Segment Start: THE DATA

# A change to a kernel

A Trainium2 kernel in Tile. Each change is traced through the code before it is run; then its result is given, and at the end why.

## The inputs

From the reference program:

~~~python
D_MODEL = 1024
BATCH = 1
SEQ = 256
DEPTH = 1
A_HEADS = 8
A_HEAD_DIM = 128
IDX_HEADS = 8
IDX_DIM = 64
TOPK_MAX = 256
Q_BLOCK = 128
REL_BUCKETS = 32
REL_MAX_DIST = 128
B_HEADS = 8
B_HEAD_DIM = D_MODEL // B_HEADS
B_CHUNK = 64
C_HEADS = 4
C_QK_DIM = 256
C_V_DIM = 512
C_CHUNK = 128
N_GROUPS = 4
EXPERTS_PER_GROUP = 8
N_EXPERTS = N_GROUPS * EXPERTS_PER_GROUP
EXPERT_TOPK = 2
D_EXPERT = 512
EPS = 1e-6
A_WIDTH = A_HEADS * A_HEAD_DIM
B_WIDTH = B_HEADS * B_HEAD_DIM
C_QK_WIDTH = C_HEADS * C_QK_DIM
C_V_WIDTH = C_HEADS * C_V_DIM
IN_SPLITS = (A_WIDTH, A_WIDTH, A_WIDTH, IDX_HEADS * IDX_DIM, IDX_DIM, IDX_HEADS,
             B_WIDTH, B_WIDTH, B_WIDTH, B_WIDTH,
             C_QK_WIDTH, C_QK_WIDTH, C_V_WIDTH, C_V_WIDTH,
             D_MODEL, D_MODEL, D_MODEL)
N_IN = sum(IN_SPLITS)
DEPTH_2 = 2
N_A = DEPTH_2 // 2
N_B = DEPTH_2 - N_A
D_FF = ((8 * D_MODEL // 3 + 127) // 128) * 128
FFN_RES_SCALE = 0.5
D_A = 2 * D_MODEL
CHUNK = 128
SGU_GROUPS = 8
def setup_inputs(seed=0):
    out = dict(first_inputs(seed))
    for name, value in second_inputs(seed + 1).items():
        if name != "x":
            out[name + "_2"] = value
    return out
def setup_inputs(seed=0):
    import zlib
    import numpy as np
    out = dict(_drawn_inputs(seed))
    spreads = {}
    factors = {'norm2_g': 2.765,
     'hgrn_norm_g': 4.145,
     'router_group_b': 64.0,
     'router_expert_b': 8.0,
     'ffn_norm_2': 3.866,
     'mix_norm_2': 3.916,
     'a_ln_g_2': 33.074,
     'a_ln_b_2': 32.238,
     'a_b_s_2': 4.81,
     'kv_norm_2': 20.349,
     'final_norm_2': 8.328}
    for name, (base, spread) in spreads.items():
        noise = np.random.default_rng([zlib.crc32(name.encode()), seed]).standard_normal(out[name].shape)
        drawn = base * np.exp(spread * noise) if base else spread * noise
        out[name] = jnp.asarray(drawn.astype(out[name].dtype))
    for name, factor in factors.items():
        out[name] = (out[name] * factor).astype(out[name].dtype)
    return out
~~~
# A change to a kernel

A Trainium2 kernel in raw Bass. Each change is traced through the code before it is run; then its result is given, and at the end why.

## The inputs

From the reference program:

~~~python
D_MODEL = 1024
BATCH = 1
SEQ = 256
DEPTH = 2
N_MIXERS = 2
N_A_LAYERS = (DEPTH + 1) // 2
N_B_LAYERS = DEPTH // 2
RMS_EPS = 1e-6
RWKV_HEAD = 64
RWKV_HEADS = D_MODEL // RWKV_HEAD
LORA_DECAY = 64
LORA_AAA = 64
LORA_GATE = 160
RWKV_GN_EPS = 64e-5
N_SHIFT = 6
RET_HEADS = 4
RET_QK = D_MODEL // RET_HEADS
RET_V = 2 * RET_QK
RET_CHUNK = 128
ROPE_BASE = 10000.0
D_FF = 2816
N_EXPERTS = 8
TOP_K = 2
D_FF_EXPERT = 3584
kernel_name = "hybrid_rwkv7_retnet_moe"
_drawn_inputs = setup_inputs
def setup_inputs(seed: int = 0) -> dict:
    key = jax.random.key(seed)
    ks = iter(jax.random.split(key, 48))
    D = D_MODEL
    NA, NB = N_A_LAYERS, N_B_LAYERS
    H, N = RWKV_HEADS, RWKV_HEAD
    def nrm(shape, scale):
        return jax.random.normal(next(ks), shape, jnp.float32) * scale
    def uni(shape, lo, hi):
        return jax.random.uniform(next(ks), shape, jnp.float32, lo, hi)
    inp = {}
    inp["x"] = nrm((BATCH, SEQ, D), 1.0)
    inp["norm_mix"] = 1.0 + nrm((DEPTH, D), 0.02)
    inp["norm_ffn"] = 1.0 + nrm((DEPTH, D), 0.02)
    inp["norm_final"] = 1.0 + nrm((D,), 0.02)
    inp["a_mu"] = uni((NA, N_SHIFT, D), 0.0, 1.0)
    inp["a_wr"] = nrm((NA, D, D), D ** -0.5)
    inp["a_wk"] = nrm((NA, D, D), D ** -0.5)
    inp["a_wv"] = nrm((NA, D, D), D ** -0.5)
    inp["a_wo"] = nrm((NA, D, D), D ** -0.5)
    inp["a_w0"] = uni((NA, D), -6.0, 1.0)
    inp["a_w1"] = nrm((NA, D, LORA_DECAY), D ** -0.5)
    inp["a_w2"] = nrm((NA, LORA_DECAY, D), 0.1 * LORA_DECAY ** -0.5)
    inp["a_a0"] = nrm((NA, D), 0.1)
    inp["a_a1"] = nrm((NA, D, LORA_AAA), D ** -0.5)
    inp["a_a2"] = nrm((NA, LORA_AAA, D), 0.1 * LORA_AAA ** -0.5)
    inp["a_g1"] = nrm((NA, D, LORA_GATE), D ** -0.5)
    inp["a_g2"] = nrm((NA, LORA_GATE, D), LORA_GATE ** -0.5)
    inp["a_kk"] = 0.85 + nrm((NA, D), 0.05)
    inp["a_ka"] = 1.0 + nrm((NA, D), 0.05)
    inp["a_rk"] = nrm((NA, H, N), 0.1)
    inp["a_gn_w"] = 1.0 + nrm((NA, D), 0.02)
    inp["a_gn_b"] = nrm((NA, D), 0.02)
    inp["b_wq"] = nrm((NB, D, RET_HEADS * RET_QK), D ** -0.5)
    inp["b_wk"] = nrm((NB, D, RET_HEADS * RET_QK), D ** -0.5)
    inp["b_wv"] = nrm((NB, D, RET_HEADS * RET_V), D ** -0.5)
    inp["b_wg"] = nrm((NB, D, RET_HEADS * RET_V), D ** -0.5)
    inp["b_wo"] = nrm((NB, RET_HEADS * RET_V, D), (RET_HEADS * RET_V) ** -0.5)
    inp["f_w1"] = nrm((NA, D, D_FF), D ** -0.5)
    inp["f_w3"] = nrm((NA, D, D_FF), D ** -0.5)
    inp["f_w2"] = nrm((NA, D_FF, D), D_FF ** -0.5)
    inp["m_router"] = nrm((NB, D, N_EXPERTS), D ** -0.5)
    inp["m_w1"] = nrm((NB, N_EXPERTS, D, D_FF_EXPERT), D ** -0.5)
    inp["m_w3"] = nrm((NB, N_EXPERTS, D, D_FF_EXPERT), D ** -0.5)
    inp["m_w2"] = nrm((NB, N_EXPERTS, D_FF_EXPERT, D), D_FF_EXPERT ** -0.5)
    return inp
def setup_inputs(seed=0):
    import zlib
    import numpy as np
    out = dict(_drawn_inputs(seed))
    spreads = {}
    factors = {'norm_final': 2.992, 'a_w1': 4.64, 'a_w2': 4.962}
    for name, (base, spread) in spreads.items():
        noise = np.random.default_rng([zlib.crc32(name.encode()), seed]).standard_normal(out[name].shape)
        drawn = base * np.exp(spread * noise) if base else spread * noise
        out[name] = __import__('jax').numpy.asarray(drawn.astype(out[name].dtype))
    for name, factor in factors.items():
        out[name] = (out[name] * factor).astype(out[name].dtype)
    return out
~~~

Segment End: THE DATA

**WHAT TO PRODUCE:** Search the material above for the word "asarray", and return each line that holds it.

**ANSWER AREA:**
        out[name] = jnp.asarray(drawn.astype(out[name].dtype))
        out[name] = __import__('jax').numpy.asarray(drawn.astype(out[name].dtype))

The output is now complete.